# [Material provided]
BEGIN

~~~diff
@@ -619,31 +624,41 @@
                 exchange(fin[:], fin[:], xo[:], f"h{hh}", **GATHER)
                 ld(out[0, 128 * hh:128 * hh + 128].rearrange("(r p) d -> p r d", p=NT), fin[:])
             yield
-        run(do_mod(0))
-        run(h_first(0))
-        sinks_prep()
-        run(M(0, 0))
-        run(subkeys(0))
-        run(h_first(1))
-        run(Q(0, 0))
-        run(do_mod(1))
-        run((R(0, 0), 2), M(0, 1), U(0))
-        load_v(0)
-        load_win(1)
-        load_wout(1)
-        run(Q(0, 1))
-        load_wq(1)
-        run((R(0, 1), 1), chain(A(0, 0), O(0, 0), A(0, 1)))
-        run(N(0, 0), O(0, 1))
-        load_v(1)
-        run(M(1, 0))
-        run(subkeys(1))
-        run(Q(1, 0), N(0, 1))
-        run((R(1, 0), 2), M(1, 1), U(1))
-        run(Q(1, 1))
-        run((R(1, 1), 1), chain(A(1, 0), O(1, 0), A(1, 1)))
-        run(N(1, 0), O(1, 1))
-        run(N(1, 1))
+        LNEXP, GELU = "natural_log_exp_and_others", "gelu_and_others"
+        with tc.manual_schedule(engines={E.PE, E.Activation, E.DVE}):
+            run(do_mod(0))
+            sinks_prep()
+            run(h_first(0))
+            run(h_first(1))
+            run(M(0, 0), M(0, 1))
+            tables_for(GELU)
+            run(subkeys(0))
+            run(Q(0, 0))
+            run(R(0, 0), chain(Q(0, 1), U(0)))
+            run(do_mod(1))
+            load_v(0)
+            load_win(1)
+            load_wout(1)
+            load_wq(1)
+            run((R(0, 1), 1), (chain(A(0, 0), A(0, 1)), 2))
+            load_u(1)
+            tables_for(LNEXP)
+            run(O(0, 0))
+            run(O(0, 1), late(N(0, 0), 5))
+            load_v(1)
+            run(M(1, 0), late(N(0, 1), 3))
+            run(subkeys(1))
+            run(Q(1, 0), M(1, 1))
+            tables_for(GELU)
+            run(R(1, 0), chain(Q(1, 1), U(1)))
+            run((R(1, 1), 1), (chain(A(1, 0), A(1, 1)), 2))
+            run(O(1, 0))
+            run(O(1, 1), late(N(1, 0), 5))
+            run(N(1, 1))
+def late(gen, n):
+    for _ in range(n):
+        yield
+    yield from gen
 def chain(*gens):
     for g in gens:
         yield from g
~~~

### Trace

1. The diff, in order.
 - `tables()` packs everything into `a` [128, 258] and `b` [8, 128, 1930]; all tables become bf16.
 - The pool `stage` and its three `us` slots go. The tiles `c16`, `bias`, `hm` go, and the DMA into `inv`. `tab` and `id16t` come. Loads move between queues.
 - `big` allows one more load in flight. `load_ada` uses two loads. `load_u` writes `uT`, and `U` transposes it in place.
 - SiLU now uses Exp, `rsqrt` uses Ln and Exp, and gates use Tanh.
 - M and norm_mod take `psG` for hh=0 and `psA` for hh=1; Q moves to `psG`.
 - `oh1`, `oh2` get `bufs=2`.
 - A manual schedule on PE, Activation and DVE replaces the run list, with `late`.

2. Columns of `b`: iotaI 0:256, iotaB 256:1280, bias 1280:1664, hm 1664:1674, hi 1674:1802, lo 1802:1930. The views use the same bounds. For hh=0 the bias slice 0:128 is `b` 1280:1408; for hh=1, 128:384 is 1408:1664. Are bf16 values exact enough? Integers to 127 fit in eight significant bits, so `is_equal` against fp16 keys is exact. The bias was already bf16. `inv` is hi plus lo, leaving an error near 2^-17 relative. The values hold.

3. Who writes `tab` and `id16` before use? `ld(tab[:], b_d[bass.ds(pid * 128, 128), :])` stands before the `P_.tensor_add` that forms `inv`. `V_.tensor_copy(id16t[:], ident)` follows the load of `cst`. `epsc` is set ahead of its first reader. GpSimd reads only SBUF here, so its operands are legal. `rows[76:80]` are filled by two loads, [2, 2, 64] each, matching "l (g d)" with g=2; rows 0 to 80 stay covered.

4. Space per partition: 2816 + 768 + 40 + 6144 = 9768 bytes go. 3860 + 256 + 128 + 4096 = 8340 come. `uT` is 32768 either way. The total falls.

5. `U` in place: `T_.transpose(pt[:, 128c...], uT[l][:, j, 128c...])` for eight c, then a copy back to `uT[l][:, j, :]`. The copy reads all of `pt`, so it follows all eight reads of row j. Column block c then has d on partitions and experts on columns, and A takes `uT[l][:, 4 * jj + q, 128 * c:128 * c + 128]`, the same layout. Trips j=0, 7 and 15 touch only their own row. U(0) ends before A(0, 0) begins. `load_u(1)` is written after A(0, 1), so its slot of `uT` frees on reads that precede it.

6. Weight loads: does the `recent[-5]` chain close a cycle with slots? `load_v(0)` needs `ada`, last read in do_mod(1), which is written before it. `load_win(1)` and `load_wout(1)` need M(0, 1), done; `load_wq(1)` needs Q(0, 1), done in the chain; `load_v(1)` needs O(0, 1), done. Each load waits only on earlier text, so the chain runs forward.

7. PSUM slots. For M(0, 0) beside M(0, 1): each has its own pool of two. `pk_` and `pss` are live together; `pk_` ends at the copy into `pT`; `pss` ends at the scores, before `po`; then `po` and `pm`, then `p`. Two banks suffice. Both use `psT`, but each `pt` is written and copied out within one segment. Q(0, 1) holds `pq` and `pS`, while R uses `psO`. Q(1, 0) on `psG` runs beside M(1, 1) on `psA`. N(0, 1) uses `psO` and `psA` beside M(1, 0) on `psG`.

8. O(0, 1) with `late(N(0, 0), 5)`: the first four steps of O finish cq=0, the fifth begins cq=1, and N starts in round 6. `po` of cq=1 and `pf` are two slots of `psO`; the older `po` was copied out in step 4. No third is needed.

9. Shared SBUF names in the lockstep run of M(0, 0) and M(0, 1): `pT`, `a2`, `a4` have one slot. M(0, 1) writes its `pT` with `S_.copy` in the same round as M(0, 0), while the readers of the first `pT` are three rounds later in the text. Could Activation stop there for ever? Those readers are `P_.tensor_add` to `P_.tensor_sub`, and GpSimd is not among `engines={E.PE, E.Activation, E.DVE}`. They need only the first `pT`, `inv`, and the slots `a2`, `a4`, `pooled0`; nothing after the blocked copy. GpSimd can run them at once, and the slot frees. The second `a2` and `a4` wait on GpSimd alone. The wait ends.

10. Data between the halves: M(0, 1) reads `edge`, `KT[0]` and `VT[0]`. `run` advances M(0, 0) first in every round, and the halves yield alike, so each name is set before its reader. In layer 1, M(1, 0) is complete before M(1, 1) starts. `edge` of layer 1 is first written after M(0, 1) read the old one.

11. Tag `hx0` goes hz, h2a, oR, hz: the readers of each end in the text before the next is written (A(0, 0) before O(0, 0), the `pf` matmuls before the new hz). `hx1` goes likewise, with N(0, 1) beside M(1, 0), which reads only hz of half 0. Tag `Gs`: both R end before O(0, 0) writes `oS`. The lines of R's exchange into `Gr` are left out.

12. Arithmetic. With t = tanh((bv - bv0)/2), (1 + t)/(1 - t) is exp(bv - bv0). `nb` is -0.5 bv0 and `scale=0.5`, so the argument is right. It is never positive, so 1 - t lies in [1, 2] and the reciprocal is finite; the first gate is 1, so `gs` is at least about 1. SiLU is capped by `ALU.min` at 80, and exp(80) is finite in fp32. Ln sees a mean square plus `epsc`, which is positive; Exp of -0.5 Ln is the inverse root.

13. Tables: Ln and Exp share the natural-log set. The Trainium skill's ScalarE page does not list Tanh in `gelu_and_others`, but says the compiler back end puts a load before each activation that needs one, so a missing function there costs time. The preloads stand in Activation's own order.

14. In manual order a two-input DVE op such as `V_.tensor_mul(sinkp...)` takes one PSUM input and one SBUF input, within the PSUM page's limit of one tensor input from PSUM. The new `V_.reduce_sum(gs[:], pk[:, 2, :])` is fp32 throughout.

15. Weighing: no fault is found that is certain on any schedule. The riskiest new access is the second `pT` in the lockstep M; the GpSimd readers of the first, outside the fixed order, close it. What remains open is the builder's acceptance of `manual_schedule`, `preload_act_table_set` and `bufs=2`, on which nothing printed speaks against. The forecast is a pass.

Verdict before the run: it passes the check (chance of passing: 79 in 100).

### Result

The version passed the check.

END

# [Work order]
Nothing but the lines from the line containing "Verdict before the" through the final line of the entries should appear in your answer, copied exactly.

# [Answer area]
Verdict before the run: it passes the check (chance of passing: 79 in 100).

### Result

The version passed the check.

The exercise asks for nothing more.